• _PROBLEM DESCRIPTION_
From the first line to the last, write out the listing exactly.

Segment Start: RECORDS SUPPLIED

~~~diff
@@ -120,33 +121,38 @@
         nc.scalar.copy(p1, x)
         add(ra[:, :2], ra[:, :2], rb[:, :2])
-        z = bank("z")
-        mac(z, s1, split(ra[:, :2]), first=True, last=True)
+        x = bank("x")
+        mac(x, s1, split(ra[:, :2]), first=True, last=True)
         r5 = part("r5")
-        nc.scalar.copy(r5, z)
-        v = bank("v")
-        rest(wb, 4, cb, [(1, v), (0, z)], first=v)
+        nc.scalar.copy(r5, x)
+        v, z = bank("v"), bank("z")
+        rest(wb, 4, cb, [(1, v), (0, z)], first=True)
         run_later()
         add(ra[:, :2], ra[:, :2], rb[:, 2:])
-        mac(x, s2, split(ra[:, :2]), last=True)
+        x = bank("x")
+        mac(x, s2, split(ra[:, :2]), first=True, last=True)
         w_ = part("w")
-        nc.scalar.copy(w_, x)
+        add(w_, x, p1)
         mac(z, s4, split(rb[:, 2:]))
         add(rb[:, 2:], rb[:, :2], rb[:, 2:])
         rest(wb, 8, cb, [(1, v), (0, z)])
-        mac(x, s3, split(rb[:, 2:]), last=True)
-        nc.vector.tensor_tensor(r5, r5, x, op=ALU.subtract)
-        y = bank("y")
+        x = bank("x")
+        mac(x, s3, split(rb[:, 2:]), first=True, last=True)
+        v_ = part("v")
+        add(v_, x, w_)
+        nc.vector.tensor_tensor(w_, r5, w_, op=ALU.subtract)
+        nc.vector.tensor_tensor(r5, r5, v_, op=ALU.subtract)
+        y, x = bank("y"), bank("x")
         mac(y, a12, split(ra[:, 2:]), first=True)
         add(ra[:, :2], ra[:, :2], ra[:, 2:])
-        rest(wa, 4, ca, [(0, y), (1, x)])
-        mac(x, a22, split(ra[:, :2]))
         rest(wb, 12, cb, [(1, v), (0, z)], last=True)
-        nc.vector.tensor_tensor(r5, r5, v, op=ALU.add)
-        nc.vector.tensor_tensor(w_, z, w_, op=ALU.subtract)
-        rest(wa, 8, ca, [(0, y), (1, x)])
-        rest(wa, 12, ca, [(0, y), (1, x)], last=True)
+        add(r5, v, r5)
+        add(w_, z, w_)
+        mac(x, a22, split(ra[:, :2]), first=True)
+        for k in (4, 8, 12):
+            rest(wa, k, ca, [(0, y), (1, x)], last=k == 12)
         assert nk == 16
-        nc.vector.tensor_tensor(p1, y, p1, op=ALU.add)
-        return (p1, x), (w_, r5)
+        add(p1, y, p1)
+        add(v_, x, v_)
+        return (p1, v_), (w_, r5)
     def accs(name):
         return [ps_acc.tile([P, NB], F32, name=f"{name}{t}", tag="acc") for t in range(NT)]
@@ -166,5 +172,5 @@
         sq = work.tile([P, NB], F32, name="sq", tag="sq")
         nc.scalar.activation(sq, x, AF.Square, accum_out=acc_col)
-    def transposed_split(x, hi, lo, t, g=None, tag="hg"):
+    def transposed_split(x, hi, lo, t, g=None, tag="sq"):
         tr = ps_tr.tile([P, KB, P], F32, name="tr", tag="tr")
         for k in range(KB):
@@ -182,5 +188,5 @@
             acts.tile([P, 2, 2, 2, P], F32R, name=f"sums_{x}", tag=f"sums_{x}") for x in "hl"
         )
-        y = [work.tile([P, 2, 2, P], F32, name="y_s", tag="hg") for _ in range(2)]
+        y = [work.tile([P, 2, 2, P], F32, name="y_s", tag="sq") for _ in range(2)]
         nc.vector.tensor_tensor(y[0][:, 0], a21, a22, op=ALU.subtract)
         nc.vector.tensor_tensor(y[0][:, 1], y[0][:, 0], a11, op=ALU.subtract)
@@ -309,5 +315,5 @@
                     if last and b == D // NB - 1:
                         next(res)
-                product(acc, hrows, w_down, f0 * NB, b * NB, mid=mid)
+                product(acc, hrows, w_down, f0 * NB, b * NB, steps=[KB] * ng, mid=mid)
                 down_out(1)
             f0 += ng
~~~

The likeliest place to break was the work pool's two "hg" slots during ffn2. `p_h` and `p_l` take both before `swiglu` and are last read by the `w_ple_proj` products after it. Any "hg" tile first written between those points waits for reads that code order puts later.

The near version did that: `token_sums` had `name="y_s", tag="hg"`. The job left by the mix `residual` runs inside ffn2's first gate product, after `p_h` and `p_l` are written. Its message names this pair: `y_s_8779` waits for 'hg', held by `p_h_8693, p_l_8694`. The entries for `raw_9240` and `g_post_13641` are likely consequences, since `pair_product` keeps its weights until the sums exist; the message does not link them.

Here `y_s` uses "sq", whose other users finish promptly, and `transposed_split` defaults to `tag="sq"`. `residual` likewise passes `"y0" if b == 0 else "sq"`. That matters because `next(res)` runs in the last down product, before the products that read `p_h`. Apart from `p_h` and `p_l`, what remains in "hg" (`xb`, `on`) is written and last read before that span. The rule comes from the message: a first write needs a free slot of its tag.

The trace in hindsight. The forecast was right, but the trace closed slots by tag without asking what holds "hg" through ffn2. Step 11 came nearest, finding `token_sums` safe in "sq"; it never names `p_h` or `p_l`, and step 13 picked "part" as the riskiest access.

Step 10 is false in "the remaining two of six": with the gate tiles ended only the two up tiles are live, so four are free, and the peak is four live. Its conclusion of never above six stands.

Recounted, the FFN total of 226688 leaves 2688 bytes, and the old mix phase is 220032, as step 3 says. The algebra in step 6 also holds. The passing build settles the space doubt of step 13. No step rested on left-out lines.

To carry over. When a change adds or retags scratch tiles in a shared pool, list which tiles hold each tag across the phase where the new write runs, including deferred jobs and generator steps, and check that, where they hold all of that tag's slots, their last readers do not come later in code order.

Segment End: RECORDS SUPPLIED

• _EXERCISE OUTPUT_
~~~diff
@@ -120,33 +121,38 @@
         nc.scalar.copy(p1, x)
         add(ra[:, :2], ra[:, :2], rb[:, :2])
-        z = bank("z")
-        mac(z, s1, split(ra[:, :2]), first=True, last=True)
+        x = bank("x")
+        mac(x, s1, split(ra[:, :2]), first=True, last=True)
         r5 = part("r5")
-        nc.scalar.copy(r5, z)
-        v = bank("v")
-        rest(wb, 4, cb, [(1, v), (0, z)], first=v)
+        nc.scalar.copy(r5, x)
+        v, z = bank("v"), bank("z")
+        rest(wb, 4, cb, [(1, v), (0, z)], first=True)
         run_later()
         add(ra[:, :2], ra[:, :2], rb[:, 2:])
-        mac(x, s2, split(ra[:, :2]), last=True)
+        x = bank("x")
+        mac(x, s2, split(ra[:, :2]), first=True, last=True)
         w_ = part("w")
-        nc.scalar.copy(w_, x)
+        add(w_, x, p1)
         mac(z, s4, split(rb[:, 2:]))
         add(rb[:, 2:], rb[:, :2], rb[:, 2:])
         rest(wb, 8, cb, [(1, v), (0, z)])
-        mac(x, s3, split(rb[:, 2:]), last=True)
-        nc.vector.tensor_tensor(r5, r5, x, op=ALU.subtract)
-        y = bank("y")
+        x = bank("x")
+        mac(x, s3, split(rb[:, 2:]), first=True, last=True)
+        v_ = part("v")
+        add(v_, x, w_)
+        nc.vector.tensor_tensor(w_, r5, w_, op=ALU.subtract)
+        nc.vector.tensor_tensor(r5, r5, v_, op=ALU.subtract)
+        y, x = bank("y"), bank("x")
         mac(y, a12, split(ra[:, 2:]), first=True)
         add(ra[:, :2], ra[:, :2], ra[:, 2:])
-        rest(wa, 4, ca, [(0, y), (1, x)])
-        mac(x, a22, split(ra[:, :2]))
         rest(wb, 12, cb, [(1, v), (0, z)], last=True)
-        nc.vector.tensor_tensor(r5, r5, v, op=ALU.add)
-        nc.vector.tensor_tensor(w_, z, w_, op=ALU.subtract)
-        rest(wa, 8, ca, [(0, y), (1, x)])
-        rest(wa, 12, ca, [(0, y), (1, x)], last=True)
+        add(r5, v, r5)
+        add(w_, z, w_)
+        mac(x, a22, split(ra[:, :2]), first=True)
+        for k in (4, 8, 12):
+            rest(wa, k, ca, [(0, y), (1, x)], last=k == 12)
         assert nk == 16
-        nc.vector.tensor_tensor(p1, y, p1, op=ALU.add)
-        return (p1, x), (w_, r5)
+        add(p1, y, p1)
+        add(v_, x, v_)
+        return (p1, v_), (w_, r5)
     def accs(name):
         return [ps_acc.tile([P, NB], F32, name=f"{name}{t}", tag="acc") for t in range(NT)]
@@ -166,5 +172,5 @@
         sq = work.tile([P, NB], F32, name="sq", tag="sq")
         nc.scalar.activation(sq, x, AF.Square, accum_out=acc_col)
-    def transposed_split(x, hi, lo, t, g=None, tag="hg"):
+    def transposed_split(x, hi, lo, t, g=None, tag="sq"):
         tr = ps_tr.tile([P, KB, P], F32, name="tr", tag="tr")
         for k in range(KB):
@@ -182,5 +188,5 @@
             acts.tile([P, 2, 2, 2, P], F32R, name=f"sums_{x}", tag=f"sums_{x}") for x in "hl"
         )
-        y = [work.tile([P, 2, 2, P], F32, name="y_s", tag="hg") for _ in range(2)]
+        y = [work.tile([P, 2, 2, P], F32, name="y_s", tag="sq") for _ in range(2)]
         nc.vector.tensor_tensor(y[0][:, 0], a21, a22, op=ALU.subtract)
         nc.vector.tensor_tensor(y[0][:, 1], y[0][:, 0], a11, op=ALU.subtract)
@@ -309,5 +315,5 @@
                     if last and b == D // NB - 1:
                         next(res)
-                product(acc, hrows, w_down, f0 * NB, b * NB, mid=mid)
+                product(acc, hrows, w_down, f0 * NB, b * NB, steps=[KB] * ng, mid=mid)
                 down_out(1)
             f0 += ng
~~~

The likeliest place to break was the work pool's two "hg" slots during ffn2. `p_h` and `p_l` take both before `swiglu` and are last read by the `w_ple_proj` products after it. Any "hg" tile first written between those points waits for reads that code order puts later.

The near version did that: `token_sums` had `name="y_s", tag="hg"`. The job left by the mix `residual` runs inside ffn2's first gate product, after `p_h` and `p_l` are written. Its message names this pair: `y_s_8779` waits for 'hg', held by `p_h_8693, p_l_8694`. The entries for `raw_9240` and `g_post_13641` are likely consequences, since `pair_product` keeps its weights until the sums exist; the message does not link them.

Here `y_s` uses "sq", whose other users finish promptly, and `transposed_split` defaults to `tag="sq"`. `residual` likewise passes `"y0" if b == 0 else "sq"`. That matters because `next(res)` runs in the last down product, before the products that read `p_h`. Apart from `p_h` and `p_l`, what remains in "hg" (`xb`, `on`) is written and last read before that span. The rule comes from the message: a first write needs a free slot of its tag.

The trace in hindsight. The forecast was right, but the trace closed slots by tag without asking what holds "hg" through ffn2. Step 11 came nearest, finding `token_sums` safe in "sq"; it never names `p_h` or `p_l`, and step 13 picked "part" as the riskiest access.

Step 10 is false in "the remaining two of six": with the gate tiles ended only the two up tiles are live, so four are free, and the peak is four live. Its conclusion of never above six stands.

Recounted, the FFN total of 226688 leaves 2688 bytes, and the old mix phase is 220032, as step 3 says. The algebra in step 6 also holds. The passing build settles the space doubt of step 13. No step rested on left-out lines.

To carry over. When a change adds or retags scratch tiles in a shared pool, list which tiles hold each tag across the phase where the new write runs, including deferred jobs and generator steps, and check that, where they hold all of that tag's slots, their last readers do not come later in code order.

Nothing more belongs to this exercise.